Required work:
Which lines in the data below contain the word "these"? Pull each of them out.
BEGIN Given data
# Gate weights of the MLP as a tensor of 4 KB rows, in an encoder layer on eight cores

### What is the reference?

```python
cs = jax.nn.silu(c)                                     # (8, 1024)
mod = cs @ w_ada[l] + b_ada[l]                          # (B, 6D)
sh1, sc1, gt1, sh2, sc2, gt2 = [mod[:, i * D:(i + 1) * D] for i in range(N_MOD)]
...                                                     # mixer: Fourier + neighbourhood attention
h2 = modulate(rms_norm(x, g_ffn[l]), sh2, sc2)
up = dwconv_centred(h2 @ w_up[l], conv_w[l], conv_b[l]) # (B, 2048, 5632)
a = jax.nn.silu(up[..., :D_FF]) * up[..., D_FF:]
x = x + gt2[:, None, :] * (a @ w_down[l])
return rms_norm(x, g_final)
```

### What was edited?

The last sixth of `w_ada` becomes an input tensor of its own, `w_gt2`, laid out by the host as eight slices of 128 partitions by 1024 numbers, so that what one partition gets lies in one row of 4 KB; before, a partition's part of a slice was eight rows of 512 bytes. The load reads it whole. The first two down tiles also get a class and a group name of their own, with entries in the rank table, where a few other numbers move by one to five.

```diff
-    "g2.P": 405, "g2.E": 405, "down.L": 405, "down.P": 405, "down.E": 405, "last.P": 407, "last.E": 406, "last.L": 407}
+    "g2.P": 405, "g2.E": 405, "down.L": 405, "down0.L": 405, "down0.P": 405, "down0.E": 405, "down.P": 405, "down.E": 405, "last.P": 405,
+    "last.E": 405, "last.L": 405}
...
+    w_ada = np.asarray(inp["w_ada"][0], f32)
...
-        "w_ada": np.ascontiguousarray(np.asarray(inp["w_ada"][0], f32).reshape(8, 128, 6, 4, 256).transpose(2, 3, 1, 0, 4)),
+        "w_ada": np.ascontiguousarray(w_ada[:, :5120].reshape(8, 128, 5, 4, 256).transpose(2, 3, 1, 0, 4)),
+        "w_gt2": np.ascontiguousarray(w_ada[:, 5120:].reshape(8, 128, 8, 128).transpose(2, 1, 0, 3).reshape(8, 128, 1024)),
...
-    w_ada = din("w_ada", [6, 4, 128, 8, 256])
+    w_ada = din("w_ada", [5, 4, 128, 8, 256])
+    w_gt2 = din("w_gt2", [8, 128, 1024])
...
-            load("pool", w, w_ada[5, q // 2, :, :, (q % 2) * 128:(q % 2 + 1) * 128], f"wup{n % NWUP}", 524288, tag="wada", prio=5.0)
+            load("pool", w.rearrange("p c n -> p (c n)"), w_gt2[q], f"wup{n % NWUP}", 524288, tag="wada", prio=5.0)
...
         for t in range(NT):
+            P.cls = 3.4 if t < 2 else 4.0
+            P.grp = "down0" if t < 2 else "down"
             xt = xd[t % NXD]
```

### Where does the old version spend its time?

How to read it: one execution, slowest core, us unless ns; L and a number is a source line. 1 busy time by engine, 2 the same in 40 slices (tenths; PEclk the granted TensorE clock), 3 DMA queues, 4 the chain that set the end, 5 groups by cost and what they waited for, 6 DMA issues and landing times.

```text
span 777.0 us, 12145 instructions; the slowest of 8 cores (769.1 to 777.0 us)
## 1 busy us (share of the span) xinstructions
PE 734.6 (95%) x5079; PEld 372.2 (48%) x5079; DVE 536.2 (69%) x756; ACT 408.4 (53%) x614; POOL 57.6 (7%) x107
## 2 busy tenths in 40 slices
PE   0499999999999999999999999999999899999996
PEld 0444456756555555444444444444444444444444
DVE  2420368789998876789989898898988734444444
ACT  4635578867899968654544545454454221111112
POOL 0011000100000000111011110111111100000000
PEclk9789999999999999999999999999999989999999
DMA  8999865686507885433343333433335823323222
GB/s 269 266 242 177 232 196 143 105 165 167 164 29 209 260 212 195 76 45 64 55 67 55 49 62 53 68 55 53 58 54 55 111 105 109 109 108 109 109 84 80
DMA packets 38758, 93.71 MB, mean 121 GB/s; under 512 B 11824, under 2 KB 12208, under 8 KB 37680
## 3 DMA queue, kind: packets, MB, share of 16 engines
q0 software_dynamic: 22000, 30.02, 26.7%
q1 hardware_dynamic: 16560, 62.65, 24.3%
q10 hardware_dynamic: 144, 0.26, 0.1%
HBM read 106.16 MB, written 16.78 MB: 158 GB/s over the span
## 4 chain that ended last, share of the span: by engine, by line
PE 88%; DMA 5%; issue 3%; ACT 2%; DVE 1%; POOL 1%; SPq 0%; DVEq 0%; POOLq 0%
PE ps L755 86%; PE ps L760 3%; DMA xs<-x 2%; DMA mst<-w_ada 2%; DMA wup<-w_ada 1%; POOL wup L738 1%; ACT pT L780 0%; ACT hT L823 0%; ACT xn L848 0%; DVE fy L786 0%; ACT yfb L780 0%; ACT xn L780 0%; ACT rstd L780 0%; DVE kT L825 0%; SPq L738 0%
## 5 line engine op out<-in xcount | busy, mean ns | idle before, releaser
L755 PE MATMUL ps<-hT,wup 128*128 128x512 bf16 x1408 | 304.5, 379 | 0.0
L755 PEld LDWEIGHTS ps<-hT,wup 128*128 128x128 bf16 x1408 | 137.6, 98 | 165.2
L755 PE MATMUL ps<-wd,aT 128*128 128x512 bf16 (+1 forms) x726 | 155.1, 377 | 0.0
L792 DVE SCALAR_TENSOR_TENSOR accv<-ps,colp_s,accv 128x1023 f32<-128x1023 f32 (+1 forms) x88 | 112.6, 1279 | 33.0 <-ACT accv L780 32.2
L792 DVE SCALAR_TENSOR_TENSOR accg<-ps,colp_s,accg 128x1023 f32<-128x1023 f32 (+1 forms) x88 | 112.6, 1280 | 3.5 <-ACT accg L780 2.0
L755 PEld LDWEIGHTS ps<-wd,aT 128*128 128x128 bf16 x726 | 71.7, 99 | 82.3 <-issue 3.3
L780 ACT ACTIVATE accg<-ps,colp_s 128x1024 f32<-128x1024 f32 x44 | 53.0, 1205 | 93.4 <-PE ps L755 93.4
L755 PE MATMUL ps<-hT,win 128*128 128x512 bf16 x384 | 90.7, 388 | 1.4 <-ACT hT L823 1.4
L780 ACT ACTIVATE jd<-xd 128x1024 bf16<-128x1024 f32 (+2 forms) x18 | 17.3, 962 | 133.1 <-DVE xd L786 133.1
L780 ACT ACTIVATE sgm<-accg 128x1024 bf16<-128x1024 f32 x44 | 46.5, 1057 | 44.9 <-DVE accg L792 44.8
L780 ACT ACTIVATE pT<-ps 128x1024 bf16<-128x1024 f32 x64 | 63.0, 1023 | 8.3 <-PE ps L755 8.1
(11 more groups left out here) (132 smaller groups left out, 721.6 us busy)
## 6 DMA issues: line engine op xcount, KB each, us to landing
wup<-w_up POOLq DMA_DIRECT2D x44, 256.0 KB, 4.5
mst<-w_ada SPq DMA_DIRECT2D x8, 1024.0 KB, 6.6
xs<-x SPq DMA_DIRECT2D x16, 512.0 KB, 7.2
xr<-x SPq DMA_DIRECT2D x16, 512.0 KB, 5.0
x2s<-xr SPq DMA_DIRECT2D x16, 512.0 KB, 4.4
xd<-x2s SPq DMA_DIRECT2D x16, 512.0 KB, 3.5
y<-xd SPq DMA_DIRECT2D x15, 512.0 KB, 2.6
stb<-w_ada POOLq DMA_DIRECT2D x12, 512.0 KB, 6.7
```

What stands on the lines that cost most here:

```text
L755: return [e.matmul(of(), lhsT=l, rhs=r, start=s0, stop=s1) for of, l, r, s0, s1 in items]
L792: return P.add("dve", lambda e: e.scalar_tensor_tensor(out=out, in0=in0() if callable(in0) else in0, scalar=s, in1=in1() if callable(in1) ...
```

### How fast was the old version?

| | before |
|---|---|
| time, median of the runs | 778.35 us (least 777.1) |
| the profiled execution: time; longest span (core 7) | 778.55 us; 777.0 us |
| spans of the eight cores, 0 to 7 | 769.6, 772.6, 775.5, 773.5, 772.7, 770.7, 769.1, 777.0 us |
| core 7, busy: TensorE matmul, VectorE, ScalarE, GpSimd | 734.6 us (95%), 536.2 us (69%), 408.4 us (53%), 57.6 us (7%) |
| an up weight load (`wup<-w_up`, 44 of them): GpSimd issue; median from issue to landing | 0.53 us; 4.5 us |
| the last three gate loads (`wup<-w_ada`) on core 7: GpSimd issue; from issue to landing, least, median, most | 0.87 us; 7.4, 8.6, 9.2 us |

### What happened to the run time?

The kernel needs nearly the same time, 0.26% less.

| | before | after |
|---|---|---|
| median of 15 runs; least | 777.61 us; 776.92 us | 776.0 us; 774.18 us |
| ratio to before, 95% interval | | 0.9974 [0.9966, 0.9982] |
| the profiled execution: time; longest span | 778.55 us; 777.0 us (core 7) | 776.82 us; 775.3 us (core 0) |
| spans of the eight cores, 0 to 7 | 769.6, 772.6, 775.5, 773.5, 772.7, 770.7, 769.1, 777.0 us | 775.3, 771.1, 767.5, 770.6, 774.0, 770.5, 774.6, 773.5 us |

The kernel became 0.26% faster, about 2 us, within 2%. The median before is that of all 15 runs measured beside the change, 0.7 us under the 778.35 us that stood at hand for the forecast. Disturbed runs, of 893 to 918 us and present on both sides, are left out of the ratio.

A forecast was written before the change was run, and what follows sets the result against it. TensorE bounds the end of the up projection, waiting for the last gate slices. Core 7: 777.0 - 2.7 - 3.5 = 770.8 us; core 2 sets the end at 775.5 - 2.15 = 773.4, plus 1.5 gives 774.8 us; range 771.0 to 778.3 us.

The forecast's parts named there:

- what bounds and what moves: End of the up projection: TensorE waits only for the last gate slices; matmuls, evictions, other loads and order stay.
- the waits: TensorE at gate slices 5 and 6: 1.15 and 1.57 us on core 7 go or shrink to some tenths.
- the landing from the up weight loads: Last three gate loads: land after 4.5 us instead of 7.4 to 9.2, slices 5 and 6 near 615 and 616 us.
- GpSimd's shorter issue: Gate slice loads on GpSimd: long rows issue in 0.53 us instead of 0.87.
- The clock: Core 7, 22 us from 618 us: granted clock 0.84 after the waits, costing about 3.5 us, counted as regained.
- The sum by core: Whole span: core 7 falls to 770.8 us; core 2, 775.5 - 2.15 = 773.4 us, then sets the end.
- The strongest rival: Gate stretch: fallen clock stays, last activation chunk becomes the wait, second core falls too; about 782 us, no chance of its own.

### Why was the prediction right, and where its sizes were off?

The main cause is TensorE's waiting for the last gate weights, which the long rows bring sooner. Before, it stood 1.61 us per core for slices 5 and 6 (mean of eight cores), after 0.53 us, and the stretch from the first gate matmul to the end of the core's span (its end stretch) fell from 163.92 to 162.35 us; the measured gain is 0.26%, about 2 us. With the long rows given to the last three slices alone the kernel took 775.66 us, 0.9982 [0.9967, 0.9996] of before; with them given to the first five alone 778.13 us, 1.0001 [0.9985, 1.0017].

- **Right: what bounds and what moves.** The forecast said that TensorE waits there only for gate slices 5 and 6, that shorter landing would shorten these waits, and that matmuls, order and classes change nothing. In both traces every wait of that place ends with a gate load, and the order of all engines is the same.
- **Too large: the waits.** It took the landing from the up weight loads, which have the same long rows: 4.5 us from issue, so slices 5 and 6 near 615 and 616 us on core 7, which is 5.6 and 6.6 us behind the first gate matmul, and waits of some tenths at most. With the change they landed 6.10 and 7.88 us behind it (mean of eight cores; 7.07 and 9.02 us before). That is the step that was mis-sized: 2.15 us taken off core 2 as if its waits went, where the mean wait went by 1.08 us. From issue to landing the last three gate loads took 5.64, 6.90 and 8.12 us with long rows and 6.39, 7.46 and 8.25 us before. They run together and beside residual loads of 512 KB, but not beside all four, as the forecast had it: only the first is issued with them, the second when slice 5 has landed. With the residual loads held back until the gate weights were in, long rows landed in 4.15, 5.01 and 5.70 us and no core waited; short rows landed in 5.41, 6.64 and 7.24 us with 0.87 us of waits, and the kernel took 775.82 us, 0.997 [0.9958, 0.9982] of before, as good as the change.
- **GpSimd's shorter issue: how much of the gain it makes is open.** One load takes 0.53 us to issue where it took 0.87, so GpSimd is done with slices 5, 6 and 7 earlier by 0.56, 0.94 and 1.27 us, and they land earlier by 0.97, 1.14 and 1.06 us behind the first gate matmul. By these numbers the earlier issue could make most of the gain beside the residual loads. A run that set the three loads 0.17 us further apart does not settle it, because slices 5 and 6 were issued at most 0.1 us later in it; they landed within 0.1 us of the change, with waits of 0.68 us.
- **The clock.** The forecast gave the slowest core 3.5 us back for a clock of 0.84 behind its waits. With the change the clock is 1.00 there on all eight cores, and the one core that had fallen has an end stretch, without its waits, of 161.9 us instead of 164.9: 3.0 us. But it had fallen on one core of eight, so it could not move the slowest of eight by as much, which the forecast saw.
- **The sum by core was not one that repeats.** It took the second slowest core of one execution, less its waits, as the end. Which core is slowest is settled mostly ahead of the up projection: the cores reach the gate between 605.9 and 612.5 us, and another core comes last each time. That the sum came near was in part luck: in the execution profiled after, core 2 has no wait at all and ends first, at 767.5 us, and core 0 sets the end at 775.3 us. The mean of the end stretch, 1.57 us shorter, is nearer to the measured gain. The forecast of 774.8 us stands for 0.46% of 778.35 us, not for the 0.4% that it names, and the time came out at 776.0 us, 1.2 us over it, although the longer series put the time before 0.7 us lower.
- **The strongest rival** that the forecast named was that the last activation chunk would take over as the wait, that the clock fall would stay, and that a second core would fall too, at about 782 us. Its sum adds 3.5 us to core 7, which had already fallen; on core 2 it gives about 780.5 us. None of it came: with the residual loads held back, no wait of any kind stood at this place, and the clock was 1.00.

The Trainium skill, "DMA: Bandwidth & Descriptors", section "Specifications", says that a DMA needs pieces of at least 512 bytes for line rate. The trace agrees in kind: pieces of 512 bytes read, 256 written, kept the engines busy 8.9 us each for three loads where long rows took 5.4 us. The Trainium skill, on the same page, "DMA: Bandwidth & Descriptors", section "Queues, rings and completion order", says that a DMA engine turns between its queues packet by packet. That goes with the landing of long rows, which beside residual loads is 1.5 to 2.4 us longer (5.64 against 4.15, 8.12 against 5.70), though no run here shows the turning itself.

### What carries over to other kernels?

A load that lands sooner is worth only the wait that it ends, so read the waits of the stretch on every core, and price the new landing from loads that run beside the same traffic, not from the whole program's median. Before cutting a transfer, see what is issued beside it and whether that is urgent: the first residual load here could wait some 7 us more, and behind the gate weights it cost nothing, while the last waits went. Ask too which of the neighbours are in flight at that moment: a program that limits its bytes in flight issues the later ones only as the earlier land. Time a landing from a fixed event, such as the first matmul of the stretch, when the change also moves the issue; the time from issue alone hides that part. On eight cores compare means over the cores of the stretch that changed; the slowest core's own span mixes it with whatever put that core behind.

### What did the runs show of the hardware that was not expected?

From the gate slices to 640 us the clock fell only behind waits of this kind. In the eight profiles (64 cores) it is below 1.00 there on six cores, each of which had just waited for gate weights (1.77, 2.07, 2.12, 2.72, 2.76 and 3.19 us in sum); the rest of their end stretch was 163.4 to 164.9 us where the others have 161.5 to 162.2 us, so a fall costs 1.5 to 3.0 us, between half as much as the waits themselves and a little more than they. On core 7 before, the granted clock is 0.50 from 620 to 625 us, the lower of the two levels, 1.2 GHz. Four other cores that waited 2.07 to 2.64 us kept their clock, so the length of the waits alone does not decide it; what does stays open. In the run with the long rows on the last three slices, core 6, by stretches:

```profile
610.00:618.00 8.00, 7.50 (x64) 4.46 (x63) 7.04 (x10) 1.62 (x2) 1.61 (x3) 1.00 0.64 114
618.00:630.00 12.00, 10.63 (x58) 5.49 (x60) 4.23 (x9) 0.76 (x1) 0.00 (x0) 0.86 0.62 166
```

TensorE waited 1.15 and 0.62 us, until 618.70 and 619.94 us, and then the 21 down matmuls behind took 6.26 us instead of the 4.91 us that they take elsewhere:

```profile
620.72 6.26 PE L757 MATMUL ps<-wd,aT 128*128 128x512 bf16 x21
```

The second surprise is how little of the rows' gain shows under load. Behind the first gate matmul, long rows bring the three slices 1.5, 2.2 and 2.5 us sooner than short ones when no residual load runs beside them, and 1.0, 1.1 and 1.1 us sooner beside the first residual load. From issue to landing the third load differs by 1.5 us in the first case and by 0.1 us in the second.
END Given data
Reply to the task:
- **Right: what bounds and what moves.** The forecast said that TensorE waits there only for gate slices 5 and 6, that shorter landing would shorten these waits, and that matmuls, order and classes change nothing. In both traces every wait of that place ends with a gate load, and the order of all engines is the same.
- **GpSimd's shorter issue: how much of the gain it makes is open.** One load takes 0.53 us to issue where it took 0.87, so GpSimd is done with slices 5, 6 and 7 earlier by 0.56, 0.94 and 1.27 us, and they land earlier by 0.97, 1.14 and 1.06 us behind the first gate matmul. By these numbers the earlier issue could make most of the gain beside the residual loads. A run that set the three loads 0.17 us further apart does not settle it, because slices 5 and 6 were issued at most 0.1 us later in it; they landed within 0.1 us of the change, with waits of 0.68 us.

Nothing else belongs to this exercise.